**Work item**.
Count the lines in the data below that have "junk" in them, and reply with only that number.

* * *

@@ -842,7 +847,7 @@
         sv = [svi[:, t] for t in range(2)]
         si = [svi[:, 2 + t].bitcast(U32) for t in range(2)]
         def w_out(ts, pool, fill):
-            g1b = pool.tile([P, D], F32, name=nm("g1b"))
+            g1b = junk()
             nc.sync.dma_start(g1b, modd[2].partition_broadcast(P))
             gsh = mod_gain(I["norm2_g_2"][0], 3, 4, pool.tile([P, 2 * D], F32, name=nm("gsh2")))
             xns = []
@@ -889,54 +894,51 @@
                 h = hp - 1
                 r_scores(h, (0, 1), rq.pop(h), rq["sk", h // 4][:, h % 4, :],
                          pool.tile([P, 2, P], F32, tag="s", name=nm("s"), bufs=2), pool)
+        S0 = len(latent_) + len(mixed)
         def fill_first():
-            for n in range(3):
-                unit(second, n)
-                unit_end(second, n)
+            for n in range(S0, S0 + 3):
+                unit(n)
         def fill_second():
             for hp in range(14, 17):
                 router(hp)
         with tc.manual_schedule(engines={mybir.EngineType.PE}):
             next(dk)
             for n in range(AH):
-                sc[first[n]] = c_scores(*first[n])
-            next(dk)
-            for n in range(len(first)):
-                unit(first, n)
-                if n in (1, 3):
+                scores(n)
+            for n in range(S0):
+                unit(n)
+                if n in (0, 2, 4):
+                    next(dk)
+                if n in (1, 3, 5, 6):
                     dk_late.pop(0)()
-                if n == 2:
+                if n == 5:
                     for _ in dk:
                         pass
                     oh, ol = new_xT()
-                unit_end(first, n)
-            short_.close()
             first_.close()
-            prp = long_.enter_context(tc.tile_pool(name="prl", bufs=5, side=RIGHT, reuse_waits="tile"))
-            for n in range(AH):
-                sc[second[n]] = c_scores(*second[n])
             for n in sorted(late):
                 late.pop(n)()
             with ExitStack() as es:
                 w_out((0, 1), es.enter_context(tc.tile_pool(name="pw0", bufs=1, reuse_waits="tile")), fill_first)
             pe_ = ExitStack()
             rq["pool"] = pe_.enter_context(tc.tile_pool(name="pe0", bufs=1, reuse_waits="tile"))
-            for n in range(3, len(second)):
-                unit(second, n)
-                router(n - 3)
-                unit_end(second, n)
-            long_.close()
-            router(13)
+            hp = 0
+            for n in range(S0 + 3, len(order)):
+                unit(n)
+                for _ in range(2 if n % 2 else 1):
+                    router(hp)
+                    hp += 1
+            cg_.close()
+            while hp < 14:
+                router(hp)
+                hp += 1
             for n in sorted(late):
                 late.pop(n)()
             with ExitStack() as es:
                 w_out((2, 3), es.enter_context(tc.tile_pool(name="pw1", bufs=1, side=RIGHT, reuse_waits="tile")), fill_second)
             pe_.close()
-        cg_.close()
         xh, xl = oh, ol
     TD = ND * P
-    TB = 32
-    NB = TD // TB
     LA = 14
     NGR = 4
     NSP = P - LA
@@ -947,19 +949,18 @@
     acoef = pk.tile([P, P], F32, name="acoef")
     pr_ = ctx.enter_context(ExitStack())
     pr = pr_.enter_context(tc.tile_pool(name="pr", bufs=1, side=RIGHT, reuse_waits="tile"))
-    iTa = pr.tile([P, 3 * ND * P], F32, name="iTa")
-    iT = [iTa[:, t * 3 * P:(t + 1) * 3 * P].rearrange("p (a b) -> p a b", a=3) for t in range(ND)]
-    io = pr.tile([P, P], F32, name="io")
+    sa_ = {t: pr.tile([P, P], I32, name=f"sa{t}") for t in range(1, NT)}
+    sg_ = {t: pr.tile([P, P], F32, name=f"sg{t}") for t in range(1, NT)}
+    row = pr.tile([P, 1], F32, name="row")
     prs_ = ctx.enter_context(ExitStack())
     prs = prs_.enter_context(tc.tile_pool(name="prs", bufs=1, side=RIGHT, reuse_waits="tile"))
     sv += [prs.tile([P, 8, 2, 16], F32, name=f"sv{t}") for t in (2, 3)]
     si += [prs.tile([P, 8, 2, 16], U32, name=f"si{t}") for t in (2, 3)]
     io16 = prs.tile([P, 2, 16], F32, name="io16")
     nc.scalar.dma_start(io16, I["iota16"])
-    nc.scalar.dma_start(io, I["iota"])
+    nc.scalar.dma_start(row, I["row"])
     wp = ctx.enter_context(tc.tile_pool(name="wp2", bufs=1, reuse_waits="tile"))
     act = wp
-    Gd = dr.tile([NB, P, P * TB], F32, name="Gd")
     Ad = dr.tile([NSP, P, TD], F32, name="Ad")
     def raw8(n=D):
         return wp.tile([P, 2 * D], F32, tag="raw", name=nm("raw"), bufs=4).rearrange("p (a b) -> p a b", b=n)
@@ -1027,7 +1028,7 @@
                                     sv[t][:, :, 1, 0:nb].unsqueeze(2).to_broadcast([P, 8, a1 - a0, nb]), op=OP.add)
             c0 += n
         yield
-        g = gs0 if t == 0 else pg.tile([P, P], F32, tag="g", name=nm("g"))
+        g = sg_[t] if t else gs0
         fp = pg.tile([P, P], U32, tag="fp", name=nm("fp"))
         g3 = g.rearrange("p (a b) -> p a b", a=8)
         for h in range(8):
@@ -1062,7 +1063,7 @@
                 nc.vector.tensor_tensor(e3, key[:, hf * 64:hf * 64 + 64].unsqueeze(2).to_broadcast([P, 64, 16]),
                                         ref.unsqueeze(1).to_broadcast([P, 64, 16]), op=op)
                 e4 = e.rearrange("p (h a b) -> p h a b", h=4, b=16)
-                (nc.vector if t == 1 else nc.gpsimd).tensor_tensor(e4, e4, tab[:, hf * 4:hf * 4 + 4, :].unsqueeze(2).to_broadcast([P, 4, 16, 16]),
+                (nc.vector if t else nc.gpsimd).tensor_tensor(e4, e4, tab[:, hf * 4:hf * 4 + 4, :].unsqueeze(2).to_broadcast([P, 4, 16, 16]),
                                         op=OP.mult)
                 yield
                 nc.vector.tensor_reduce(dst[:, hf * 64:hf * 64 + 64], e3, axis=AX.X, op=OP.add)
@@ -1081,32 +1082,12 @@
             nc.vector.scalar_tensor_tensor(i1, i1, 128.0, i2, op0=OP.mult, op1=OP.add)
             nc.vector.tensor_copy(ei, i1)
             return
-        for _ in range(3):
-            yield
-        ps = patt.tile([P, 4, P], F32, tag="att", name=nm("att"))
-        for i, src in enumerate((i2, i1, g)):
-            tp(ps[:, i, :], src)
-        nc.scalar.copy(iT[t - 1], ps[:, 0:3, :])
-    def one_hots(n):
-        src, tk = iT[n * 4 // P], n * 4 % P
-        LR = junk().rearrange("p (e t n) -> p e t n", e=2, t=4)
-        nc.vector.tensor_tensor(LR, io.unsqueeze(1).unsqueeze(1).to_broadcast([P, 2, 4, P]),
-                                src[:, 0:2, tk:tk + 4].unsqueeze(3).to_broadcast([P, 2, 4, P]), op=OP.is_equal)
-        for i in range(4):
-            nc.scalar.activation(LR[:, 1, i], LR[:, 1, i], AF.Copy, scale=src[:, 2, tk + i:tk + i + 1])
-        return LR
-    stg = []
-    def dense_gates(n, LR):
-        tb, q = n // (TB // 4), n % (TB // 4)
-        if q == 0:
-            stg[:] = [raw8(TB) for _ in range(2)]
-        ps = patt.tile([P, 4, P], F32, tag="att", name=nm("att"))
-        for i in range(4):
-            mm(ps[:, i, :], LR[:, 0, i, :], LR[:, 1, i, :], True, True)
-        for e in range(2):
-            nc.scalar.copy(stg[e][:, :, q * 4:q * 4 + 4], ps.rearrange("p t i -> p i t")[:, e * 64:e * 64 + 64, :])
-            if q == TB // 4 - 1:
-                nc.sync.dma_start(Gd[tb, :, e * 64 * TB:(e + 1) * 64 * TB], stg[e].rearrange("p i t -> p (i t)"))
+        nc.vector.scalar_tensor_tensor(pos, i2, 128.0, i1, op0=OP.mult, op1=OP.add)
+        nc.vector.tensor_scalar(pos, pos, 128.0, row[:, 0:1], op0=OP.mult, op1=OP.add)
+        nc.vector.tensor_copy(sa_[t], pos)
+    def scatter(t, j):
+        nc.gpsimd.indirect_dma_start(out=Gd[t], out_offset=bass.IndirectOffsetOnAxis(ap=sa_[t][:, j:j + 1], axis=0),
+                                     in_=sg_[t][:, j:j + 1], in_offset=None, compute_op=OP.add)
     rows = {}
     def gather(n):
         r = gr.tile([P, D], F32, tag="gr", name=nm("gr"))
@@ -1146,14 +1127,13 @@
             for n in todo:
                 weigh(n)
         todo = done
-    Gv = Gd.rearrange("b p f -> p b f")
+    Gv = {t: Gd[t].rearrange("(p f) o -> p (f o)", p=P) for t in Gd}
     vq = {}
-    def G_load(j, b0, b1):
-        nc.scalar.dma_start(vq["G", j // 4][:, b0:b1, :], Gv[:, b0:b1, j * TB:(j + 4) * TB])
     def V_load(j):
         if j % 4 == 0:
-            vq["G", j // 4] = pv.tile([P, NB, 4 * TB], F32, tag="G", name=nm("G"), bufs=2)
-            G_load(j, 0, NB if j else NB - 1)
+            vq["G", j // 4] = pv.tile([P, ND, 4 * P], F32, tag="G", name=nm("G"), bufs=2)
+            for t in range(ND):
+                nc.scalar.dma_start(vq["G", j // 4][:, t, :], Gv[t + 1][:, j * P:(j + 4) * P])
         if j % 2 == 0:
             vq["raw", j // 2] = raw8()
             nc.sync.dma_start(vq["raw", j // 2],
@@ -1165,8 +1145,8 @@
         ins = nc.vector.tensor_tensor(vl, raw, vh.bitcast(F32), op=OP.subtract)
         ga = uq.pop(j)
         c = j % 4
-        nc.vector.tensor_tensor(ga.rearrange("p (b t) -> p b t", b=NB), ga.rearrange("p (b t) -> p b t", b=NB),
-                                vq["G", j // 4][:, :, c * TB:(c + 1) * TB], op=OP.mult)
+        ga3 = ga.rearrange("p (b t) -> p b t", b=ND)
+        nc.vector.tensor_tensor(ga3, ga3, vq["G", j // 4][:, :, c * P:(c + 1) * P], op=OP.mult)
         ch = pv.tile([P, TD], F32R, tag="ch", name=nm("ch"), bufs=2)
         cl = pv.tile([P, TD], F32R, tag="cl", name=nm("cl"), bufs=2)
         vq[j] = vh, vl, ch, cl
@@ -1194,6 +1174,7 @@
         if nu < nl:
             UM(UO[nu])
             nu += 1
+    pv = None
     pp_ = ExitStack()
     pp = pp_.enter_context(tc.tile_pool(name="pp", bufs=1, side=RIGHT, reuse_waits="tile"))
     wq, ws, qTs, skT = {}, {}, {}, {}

* * *

**Problem solution**.
2